#### [Directions]
Check each line of the data for "ScalarE", and copy the ones that have it.

[Collected data entries]
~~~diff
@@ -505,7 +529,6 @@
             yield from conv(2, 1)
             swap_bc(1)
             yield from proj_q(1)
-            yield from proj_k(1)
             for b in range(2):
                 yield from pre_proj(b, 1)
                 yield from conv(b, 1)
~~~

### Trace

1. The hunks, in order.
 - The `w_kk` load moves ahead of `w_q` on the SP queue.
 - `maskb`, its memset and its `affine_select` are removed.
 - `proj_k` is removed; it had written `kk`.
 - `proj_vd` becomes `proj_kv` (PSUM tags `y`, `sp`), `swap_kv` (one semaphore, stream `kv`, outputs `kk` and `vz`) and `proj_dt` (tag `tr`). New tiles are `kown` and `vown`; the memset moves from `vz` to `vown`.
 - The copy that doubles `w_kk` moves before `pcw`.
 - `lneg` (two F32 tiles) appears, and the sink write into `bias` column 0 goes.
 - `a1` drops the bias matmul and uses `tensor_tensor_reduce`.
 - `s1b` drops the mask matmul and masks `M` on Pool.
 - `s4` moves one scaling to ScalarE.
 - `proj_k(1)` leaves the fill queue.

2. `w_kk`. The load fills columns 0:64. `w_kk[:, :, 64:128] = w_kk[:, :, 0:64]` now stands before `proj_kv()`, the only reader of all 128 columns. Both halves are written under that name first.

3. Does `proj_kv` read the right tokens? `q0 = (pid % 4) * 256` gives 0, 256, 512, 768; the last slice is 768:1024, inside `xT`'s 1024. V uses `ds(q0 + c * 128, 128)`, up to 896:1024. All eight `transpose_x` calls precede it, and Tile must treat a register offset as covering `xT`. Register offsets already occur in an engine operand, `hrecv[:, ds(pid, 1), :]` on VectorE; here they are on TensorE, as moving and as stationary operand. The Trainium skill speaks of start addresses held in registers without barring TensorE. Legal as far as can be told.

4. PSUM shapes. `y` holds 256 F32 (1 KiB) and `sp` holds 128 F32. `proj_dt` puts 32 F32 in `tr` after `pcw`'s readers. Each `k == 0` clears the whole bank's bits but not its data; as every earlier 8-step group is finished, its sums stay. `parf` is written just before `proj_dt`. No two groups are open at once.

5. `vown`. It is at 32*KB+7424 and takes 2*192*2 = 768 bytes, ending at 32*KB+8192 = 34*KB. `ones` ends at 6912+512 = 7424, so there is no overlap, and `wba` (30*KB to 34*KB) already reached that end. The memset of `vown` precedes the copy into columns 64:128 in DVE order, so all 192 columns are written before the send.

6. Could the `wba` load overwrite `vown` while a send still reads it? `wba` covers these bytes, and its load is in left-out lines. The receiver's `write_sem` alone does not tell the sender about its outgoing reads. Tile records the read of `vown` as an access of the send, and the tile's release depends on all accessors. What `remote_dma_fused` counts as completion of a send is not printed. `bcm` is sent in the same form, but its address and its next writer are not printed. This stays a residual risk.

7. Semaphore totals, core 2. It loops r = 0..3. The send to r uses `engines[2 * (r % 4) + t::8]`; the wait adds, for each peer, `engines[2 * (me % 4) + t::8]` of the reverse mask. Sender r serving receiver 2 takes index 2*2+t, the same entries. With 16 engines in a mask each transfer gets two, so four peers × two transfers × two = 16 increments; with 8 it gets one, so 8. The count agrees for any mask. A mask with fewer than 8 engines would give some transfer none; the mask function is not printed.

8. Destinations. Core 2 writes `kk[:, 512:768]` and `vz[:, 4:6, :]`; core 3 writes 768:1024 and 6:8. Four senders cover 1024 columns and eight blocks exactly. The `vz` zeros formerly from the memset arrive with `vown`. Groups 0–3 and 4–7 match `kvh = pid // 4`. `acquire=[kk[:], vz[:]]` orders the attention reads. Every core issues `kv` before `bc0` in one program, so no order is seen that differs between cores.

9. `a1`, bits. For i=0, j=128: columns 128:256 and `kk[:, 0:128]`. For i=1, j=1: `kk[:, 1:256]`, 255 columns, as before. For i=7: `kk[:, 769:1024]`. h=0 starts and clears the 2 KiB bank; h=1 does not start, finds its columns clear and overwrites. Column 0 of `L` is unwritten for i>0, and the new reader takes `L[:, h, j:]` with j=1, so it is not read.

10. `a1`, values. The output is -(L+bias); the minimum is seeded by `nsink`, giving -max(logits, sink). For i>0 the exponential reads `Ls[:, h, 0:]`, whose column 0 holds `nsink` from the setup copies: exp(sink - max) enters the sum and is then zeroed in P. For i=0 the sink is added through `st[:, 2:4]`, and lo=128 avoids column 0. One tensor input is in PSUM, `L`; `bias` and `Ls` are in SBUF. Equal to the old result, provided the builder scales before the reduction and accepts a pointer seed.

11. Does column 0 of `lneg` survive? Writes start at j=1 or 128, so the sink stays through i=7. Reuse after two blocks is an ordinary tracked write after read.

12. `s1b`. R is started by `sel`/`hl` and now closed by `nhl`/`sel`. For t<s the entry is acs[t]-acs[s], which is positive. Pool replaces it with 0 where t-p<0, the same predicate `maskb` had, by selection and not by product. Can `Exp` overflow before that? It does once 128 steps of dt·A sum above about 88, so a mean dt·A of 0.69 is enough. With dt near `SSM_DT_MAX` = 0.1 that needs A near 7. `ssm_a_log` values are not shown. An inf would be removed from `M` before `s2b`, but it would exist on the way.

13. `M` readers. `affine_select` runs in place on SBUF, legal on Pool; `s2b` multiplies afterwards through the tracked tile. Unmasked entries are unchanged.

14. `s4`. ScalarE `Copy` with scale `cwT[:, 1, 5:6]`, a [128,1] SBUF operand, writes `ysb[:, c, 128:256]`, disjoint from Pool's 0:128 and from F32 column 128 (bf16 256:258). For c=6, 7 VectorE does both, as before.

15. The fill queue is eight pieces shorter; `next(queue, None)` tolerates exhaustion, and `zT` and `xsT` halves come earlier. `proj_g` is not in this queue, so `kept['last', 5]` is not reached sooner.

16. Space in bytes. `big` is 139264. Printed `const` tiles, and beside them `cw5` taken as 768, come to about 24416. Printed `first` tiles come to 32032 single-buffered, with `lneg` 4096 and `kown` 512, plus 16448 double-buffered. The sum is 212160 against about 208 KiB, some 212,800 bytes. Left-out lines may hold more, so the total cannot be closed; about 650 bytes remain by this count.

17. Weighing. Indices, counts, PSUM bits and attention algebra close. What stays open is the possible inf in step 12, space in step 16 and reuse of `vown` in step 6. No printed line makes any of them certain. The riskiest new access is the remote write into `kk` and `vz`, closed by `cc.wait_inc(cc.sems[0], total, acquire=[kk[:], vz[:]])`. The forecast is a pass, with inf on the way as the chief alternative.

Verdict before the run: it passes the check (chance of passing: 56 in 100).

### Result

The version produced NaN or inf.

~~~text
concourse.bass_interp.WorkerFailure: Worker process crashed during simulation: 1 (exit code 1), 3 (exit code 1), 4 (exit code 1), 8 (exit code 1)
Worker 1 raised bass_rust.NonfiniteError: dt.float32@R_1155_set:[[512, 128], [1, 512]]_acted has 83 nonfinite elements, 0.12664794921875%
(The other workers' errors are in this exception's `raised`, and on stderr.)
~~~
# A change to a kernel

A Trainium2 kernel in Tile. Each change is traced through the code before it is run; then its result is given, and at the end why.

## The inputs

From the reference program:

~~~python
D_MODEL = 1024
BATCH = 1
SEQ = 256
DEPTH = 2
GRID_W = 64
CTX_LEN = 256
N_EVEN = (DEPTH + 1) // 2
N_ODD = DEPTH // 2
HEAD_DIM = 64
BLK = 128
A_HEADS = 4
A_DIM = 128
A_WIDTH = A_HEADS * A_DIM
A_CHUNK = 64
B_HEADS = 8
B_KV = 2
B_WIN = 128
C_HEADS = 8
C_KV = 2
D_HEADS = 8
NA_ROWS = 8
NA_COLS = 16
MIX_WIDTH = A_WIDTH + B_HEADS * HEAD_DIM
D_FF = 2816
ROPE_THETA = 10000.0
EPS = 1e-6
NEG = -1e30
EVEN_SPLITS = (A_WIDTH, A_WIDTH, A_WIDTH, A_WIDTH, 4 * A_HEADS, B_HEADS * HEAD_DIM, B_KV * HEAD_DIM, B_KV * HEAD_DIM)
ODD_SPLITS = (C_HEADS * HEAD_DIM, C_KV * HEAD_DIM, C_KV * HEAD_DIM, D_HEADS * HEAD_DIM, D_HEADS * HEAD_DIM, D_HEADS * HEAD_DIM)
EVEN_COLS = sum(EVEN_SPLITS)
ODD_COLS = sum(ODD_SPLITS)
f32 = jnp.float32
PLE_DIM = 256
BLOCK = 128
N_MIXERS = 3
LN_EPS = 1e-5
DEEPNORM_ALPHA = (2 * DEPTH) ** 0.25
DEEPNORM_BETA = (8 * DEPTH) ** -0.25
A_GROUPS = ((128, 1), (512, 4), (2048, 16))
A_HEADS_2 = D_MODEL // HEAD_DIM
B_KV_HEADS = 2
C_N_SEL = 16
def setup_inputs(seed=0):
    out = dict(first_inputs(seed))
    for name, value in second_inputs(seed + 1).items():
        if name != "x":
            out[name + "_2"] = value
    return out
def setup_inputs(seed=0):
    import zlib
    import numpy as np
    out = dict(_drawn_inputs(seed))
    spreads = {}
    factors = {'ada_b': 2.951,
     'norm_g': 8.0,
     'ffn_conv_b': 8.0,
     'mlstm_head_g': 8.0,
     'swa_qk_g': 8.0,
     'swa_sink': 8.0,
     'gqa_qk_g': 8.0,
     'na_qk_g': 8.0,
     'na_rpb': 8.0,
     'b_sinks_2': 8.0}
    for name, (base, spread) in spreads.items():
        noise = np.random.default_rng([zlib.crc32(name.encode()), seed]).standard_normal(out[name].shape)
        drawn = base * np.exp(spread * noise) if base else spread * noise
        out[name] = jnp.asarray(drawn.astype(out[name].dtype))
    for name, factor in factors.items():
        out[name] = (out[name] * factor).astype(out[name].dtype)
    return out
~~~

#### [Completed task]
 - `s4` moves one scaling to ScalarE.
14. `s4`. ScalarE `Copy` with scale `cwT[:, 1, 5:6]`, a [128,1] SBUF operand, writes `ysb[:, c, 128:256]`, disjoint from Pool's 0:128 and from F32 column 128 (bf16 256:258). For c=6, 7 VectorE does both, as before.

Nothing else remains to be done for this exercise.